[Source records]
☆ ☆ ☆ ☆ ☆ ☆ ☆

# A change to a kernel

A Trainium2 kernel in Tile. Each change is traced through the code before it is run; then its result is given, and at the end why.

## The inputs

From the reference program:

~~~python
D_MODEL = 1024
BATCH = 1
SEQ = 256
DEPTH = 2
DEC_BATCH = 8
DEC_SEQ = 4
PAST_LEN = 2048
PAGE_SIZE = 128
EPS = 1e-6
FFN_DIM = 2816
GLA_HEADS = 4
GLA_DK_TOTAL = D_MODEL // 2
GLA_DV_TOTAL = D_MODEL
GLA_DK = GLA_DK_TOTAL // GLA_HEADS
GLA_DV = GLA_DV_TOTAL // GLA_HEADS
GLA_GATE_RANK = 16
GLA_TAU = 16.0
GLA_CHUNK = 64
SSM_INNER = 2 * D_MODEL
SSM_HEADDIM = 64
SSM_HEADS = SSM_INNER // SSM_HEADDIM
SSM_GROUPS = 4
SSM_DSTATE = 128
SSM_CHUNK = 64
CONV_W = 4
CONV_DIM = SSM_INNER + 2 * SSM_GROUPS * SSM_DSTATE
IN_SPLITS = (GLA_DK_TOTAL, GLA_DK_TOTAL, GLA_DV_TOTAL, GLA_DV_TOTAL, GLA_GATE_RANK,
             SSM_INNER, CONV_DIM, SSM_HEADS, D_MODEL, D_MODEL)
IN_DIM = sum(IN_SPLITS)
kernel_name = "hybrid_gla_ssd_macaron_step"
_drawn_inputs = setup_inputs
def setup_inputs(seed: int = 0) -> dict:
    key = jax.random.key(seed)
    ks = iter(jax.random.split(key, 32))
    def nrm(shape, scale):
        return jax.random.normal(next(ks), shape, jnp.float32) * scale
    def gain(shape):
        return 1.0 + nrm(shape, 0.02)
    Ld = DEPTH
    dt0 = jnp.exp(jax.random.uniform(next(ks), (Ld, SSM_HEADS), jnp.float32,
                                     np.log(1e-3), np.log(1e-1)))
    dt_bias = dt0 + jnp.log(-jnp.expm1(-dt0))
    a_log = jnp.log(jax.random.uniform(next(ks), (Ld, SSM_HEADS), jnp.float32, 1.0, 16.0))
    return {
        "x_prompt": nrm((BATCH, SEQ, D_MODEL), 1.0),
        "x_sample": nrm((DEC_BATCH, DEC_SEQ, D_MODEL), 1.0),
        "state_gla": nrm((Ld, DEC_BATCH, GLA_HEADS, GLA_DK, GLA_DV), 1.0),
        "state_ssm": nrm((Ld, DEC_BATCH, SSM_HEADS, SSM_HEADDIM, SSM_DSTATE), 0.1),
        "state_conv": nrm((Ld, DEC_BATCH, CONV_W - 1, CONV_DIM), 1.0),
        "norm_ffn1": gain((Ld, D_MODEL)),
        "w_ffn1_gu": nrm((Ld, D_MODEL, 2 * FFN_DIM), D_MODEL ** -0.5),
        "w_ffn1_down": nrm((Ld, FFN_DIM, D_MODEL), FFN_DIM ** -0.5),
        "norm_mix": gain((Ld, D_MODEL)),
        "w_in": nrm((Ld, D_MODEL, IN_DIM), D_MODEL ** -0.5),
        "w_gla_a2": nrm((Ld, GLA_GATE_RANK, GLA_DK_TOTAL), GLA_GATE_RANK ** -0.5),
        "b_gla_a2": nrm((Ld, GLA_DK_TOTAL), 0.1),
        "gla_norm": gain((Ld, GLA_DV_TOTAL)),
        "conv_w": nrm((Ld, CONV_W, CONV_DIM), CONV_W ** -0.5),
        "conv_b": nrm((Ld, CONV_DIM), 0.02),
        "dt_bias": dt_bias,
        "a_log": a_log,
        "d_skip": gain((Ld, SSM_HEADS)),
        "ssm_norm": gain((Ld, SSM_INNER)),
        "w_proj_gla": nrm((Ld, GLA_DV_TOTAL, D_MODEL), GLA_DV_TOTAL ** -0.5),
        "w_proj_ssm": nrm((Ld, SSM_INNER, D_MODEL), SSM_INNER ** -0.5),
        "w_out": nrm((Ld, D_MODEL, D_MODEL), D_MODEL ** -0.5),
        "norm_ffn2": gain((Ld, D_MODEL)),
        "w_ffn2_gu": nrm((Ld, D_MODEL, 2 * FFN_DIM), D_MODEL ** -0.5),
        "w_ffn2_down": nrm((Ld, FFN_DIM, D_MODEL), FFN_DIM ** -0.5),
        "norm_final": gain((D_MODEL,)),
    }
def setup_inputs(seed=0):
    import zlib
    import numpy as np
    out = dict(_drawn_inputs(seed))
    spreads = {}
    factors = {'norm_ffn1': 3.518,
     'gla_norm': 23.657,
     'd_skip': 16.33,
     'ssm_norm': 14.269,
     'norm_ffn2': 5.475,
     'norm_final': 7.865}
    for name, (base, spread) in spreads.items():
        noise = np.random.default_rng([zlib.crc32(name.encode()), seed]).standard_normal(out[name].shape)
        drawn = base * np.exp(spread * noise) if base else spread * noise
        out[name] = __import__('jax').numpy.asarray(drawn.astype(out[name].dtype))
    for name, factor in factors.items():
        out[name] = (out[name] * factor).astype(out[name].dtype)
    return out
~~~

☆ ☆ ☆ ☆ ☆ ☆ ☆

Retype exactly the lines from the first line of the records above through the line containing "DEC_BATCH = 8", both included, and nothing else.

# A change to a kernel

A Trainium2 kernel in Tile. Each change is traced through the code before it is run; then its result is given, and at the end why.

## The inputs

From the reference program:

~~~python
D_MODEL = 1024
BATCH = 1
SEQ = 256
DEPTH = 2
DEC_BATCH = 8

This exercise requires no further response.